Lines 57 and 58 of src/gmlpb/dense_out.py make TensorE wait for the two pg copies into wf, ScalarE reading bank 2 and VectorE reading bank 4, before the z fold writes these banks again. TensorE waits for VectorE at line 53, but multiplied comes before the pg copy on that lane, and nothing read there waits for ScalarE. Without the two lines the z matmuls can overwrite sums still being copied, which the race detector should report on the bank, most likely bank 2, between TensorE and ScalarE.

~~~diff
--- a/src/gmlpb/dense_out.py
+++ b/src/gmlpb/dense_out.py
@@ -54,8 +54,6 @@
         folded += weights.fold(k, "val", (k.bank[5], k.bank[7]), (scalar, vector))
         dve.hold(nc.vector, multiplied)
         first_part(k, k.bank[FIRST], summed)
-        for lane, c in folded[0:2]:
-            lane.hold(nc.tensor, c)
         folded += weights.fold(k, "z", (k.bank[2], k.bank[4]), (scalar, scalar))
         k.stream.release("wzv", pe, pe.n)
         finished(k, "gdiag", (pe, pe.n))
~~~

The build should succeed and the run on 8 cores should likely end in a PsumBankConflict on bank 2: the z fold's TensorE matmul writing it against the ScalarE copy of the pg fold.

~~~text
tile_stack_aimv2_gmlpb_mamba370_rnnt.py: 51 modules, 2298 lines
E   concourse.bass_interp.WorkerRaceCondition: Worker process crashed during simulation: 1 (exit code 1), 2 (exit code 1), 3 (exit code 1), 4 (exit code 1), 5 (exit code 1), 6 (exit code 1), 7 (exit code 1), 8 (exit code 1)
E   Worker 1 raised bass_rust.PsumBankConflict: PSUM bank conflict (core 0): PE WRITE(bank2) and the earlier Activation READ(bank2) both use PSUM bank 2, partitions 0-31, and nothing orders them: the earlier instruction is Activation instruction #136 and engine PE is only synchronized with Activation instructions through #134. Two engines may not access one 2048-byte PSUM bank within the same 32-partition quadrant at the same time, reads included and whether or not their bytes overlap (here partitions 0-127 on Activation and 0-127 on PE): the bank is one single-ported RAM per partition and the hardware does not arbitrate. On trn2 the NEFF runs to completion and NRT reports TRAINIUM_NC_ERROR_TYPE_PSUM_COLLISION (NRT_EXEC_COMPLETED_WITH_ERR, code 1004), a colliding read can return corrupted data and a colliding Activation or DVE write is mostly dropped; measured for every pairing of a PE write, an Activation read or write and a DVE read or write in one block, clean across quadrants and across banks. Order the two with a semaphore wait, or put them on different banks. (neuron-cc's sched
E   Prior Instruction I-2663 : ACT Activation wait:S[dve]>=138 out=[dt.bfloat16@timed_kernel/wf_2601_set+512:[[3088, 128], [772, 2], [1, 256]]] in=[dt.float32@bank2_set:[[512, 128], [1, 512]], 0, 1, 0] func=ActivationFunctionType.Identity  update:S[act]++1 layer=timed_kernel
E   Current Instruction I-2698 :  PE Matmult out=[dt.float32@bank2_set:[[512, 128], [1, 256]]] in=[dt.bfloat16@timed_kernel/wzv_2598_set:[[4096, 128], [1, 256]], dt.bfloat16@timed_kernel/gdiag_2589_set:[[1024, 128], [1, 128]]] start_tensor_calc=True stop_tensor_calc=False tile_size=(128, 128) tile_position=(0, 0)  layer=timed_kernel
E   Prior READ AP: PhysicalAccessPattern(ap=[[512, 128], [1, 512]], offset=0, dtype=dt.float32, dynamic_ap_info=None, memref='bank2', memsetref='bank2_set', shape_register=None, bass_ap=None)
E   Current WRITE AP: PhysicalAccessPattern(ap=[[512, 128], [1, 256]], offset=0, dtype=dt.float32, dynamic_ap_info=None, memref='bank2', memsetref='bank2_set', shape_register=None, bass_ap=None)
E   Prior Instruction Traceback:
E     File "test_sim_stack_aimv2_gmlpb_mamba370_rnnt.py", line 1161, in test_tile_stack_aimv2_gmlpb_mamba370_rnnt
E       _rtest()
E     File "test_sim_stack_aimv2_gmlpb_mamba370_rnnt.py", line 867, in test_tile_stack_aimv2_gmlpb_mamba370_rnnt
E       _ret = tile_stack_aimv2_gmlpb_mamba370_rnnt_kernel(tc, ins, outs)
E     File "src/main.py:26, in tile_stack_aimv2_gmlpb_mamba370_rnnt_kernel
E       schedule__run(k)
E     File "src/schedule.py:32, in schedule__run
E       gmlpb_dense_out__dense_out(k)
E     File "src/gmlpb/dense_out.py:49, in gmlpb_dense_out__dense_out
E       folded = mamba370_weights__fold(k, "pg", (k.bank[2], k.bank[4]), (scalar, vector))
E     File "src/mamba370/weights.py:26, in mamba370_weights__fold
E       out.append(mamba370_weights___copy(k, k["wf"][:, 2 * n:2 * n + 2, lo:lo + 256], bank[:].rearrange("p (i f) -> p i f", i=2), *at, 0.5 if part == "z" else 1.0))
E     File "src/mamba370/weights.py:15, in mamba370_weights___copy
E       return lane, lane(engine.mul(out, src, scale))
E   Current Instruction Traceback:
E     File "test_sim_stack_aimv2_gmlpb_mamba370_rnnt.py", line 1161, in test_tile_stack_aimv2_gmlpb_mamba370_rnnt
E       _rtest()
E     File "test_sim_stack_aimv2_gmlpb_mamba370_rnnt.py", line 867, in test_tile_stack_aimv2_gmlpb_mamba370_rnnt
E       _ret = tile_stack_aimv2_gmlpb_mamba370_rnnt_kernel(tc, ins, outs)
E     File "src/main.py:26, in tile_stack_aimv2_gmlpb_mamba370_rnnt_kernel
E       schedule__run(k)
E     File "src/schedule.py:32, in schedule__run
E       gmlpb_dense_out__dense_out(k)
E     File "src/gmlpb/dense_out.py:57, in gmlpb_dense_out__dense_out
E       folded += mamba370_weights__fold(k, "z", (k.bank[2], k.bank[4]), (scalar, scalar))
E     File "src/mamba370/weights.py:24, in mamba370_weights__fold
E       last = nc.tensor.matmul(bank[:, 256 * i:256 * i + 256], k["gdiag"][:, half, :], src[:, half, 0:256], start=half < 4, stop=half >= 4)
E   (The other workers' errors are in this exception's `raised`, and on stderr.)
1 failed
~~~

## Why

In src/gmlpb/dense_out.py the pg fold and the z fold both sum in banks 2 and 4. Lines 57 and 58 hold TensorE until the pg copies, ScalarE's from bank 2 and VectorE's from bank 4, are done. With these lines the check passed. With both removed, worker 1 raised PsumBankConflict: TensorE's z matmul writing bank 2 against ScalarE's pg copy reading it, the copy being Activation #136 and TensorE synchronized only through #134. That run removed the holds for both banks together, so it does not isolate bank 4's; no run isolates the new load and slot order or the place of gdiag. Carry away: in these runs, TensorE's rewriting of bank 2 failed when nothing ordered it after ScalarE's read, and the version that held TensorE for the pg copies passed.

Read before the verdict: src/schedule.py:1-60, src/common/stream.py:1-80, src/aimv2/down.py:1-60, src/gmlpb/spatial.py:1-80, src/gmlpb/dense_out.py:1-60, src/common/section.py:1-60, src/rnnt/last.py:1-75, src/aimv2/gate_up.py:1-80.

# # # #

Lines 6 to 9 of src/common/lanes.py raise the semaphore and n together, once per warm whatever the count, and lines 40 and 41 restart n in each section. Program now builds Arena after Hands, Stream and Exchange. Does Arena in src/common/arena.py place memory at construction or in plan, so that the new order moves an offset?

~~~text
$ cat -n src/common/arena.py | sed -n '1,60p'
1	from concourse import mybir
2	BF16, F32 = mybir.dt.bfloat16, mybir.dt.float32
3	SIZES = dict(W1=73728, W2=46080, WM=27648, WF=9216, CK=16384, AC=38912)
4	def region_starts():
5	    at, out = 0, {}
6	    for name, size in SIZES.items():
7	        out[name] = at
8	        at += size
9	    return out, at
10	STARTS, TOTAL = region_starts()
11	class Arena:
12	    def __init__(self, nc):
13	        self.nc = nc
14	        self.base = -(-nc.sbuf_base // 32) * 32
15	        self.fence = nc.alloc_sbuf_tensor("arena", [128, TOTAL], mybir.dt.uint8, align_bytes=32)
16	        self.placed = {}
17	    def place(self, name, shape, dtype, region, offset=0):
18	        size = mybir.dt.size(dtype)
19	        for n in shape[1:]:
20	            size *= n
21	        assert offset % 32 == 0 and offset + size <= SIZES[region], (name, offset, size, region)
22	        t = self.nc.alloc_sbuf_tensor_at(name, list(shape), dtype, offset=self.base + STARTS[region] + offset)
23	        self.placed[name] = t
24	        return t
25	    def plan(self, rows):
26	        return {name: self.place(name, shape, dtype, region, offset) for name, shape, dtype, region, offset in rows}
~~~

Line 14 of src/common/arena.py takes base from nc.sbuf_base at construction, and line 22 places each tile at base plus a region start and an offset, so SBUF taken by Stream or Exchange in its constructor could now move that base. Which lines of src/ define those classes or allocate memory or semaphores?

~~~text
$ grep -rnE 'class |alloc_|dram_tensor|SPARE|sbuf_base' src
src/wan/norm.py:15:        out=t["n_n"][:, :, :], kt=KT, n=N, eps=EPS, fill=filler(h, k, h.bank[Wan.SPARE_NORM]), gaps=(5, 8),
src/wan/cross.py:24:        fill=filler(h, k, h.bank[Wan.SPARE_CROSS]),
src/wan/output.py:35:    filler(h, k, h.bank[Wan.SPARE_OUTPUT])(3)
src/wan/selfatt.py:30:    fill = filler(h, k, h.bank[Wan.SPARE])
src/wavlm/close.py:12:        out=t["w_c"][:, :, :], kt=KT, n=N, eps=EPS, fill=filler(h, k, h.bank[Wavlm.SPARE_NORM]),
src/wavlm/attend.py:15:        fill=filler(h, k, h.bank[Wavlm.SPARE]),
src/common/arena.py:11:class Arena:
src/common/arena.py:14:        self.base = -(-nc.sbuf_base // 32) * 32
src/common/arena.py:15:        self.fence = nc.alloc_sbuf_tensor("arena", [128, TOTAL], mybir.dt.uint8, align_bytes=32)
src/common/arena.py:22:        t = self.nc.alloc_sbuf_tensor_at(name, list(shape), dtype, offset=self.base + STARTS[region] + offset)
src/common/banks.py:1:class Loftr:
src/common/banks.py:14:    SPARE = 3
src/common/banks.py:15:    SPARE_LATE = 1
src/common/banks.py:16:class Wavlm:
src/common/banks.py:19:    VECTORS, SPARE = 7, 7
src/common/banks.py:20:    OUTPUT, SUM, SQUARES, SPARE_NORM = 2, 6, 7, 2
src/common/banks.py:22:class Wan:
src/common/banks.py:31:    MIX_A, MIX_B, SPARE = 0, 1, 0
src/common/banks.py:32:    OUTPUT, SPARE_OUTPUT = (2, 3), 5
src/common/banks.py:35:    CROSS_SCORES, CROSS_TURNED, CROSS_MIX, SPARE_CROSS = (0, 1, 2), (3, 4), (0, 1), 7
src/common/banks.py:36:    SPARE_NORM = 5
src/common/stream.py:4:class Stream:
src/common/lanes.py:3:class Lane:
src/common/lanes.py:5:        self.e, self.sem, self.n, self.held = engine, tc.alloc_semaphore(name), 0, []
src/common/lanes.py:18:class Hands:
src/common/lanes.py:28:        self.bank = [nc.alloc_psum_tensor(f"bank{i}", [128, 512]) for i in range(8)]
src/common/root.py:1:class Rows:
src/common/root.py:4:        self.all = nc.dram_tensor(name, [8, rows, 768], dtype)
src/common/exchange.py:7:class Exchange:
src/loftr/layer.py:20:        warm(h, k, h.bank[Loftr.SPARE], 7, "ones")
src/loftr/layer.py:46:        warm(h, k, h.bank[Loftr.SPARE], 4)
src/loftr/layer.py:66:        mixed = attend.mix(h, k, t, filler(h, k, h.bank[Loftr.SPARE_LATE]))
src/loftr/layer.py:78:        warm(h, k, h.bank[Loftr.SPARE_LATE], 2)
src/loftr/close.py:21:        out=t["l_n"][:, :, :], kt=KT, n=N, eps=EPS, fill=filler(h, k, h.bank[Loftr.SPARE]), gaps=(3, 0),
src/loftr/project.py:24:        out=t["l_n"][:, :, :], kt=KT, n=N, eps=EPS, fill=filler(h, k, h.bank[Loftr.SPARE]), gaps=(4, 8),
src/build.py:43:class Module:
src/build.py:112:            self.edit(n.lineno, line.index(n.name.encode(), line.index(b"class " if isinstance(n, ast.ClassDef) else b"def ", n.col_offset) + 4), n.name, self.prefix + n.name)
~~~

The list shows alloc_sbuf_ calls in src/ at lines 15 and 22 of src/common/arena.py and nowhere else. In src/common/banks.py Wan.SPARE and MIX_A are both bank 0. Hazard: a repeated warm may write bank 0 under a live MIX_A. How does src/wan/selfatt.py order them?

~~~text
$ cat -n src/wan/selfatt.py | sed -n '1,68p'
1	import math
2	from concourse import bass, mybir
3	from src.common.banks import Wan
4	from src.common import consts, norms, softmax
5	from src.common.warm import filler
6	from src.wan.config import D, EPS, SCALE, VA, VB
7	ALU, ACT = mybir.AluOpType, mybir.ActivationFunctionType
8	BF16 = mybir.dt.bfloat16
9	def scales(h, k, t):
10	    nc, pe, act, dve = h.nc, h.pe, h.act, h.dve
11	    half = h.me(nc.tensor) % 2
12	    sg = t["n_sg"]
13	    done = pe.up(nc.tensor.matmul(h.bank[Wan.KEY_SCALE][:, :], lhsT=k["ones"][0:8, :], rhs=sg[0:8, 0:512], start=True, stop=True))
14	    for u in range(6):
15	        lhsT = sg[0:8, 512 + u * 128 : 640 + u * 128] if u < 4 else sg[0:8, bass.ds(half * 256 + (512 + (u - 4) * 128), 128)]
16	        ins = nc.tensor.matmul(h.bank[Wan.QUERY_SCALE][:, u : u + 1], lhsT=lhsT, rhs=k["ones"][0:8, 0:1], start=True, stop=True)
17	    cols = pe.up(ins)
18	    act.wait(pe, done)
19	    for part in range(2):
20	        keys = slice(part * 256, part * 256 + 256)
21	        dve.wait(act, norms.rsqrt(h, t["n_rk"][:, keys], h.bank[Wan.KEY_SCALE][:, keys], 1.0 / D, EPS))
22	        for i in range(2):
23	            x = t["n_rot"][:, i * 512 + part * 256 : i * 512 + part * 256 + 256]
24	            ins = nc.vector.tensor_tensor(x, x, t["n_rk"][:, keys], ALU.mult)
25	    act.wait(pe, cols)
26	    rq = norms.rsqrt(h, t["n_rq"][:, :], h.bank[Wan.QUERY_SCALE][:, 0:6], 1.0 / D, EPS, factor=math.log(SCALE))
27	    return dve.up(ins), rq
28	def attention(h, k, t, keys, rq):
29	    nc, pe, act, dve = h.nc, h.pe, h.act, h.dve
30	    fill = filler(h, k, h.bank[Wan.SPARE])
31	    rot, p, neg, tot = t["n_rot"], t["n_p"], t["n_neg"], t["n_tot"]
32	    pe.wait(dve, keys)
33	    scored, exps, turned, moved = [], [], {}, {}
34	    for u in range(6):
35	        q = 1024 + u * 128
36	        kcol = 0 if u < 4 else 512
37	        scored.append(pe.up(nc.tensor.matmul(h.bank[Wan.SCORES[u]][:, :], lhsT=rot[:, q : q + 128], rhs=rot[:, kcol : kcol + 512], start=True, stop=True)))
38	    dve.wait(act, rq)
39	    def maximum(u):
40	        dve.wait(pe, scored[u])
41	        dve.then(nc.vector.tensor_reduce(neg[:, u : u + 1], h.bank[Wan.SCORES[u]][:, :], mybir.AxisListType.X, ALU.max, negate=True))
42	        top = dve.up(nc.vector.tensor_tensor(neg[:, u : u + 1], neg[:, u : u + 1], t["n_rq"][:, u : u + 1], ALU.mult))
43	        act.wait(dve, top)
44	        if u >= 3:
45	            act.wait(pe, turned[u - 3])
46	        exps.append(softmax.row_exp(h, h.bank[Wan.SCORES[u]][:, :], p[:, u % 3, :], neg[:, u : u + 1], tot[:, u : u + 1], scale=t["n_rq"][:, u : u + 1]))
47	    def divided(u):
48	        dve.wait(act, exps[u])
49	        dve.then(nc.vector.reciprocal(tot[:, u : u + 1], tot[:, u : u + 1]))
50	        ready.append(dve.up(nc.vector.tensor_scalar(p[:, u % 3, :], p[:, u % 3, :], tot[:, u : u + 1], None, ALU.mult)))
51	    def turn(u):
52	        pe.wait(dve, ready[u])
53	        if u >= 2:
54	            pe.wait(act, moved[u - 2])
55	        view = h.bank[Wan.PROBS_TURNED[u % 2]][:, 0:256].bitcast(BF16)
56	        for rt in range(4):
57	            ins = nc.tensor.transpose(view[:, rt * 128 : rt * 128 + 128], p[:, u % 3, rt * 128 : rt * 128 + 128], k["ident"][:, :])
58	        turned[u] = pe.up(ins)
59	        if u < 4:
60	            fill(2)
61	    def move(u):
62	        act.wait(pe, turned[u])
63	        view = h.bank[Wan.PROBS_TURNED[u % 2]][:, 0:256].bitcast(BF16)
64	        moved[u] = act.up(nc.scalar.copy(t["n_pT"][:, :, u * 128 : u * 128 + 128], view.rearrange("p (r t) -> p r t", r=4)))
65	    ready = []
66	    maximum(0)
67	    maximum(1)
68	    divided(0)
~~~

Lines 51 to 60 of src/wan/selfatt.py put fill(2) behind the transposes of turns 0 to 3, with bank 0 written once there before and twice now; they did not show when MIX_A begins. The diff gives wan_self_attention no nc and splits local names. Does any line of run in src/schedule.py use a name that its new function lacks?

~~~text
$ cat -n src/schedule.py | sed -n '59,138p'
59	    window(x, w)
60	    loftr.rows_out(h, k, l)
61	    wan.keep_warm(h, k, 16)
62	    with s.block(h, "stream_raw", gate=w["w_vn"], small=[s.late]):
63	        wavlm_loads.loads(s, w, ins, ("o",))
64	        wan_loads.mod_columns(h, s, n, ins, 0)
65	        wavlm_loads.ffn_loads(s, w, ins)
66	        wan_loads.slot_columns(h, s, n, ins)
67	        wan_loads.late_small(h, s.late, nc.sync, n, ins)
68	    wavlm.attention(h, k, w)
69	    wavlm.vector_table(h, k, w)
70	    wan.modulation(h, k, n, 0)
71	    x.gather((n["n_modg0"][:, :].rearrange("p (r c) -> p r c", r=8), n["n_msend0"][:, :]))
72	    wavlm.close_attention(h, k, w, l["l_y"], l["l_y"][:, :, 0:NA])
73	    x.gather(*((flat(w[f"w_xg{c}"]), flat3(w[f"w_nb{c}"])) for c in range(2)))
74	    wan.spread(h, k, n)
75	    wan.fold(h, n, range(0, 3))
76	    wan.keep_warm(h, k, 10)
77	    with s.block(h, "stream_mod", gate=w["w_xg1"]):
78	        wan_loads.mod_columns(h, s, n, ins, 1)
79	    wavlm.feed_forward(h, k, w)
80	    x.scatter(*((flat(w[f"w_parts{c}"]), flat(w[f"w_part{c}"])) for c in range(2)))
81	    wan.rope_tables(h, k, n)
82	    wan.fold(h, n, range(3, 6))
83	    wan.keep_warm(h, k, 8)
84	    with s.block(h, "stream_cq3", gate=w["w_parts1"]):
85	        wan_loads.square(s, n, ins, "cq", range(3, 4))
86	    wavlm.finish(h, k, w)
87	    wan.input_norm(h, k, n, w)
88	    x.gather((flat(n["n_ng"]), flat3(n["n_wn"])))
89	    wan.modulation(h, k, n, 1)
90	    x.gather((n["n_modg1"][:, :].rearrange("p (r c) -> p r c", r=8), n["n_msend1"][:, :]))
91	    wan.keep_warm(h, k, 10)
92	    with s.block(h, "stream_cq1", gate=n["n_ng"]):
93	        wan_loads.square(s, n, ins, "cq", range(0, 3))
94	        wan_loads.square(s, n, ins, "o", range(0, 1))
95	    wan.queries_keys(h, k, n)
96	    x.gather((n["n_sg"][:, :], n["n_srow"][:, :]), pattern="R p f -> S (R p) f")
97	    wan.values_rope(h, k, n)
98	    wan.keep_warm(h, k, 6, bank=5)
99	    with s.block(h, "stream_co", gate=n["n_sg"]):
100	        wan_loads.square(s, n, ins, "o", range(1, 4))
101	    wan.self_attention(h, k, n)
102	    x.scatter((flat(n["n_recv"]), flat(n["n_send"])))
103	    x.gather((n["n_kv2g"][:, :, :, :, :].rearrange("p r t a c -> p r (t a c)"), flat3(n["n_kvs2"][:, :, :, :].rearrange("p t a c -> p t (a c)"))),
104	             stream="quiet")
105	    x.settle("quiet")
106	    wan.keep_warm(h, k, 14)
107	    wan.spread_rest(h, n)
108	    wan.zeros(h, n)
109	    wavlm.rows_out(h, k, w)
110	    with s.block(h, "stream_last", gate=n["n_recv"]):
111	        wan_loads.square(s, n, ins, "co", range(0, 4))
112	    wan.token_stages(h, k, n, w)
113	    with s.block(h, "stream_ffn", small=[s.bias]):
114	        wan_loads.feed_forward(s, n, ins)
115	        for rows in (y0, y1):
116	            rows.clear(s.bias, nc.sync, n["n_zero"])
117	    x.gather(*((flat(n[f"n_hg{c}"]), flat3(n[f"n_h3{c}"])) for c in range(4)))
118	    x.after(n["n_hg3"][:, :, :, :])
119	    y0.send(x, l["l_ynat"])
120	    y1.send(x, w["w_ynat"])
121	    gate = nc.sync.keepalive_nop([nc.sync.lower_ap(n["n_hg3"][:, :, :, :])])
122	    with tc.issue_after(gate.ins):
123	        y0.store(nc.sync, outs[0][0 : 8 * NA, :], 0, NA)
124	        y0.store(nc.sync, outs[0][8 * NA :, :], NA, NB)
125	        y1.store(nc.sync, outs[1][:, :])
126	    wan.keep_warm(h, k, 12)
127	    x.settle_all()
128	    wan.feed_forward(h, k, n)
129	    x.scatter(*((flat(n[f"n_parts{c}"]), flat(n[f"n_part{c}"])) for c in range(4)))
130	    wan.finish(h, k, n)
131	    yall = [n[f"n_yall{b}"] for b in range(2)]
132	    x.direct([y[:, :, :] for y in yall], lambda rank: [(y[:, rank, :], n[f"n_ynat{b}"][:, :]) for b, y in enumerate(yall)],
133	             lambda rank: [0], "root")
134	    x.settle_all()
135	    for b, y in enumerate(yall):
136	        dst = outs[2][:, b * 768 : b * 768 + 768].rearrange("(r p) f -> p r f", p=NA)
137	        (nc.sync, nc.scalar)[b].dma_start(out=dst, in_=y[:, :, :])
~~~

# # # #

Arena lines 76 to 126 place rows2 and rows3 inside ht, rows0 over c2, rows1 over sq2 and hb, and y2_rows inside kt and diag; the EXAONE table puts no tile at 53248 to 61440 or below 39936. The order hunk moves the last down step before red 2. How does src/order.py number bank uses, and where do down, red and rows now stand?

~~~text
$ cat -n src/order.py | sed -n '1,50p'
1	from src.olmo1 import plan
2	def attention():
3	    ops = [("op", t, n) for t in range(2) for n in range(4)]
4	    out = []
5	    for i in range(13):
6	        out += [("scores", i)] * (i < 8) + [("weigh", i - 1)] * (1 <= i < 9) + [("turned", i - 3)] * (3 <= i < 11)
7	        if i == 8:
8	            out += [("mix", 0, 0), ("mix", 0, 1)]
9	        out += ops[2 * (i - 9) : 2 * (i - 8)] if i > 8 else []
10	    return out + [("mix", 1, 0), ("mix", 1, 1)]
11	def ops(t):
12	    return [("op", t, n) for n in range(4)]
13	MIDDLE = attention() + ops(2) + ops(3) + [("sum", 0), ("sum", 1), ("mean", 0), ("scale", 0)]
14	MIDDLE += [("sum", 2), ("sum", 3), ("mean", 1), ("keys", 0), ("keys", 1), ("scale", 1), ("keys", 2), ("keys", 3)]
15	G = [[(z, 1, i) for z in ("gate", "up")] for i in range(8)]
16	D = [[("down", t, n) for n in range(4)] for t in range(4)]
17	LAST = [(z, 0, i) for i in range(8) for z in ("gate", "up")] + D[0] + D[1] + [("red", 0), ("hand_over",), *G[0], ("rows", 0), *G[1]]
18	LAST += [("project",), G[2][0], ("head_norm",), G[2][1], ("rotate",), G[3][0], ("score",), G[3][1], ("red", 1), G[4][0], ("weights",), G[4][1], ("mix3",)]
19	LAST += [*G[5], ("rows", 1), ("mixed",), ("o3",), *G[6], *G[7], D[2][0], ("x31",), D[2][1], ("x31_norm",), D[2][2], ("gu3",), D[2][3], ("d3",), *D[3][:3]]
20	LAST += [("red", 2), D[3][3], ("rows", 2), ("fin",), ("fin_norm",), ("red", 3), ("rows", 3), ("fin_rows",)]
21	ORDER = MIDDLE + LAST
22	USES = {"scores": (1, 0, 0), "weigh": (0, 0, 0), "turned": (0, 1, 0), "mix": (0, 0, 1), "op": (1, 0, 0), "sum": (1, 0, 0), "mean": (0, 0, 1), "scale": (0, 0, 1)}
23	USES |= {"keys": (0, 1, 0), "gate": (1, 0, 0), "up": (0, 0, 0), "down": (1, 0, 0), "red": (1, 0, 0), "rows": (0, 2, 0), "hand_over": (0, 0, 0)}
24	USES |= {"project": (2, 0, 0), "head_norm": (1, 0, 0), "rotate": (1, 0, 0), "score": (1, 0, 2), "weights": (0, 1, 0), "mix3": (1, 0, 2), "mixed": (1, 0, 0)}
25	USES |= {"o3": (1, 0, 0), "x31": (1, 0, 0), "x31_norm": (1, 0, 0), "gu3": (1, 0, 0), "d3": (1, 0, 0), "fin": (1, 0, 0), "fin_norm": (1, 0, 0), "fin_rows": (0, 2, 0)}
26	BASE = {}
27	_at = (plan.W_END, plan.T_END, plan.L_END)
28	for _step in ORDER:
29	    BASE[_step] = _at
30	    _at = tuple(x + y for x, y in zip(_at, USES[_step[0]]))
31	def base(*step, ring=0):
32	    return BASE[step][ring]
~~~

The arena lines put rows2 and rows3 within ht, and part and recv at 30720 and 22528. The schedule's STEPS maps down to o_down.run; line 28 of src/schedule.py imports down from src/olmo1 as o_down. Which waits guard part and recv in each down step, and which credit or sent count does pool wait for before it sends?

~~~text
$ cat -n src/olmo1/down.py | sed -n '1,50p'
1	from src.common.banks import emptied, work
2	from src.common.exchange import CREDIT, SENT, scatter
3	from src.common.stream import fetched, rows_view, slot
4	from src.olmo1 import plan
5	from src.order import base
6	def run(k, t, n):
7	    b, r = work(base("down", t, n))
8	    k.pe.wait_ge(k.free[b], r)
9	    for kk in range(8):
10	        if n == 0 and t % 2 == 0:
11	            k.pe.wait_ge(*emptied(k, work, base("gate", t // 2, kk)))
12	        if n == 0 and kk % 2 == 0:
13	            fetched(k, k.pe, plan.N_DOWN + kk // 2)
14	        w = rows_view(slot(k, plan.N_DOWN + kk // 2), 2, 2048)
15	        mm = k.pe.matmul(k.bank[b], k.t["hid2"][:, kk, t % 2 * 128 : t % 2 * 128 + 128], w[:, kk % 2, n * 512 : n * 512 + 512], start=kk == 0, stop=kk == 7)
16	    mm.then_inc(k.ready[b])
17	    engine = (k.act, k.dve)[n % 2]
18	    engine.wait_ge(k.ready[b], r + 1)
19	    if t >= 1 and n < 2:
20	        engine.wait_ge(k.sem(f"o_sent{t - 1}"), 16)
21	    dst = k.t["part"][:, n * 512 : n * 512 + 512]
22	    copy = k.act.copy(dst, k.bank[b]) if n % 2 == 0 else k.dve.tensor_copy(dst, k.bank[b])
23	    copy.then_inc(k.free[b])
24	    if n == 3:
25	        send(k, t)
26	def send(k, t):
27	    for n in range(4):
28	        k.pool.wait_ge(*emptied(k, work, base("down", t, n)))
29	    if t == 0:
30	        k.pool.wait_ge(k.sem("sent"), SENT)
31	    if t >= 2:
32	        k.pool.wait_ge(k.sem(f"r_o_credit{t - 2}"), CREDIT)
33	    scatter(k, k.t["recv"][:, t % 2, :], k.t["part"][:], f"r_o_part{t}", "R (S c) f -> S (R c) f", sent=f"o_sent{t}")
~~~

# # # #

■ **What is needed**
Return, with no change at all, every line in the entries above from the line containing "p, neg, tot" through the line containing "< 4 else 512".

■ **Answer box**
31	    rot, p, neg, tot = t["n_rot"], t["n_p"], t["n_neg"], t["n_tot"]
32	    pe.wait(dve, keys)
33	    scored, exps, turned, moved = [], [], {}, {}
34	    for u in range(6):
35	        q = 1024 + u * 128
36	        kcol = 0 if u < 4 else 512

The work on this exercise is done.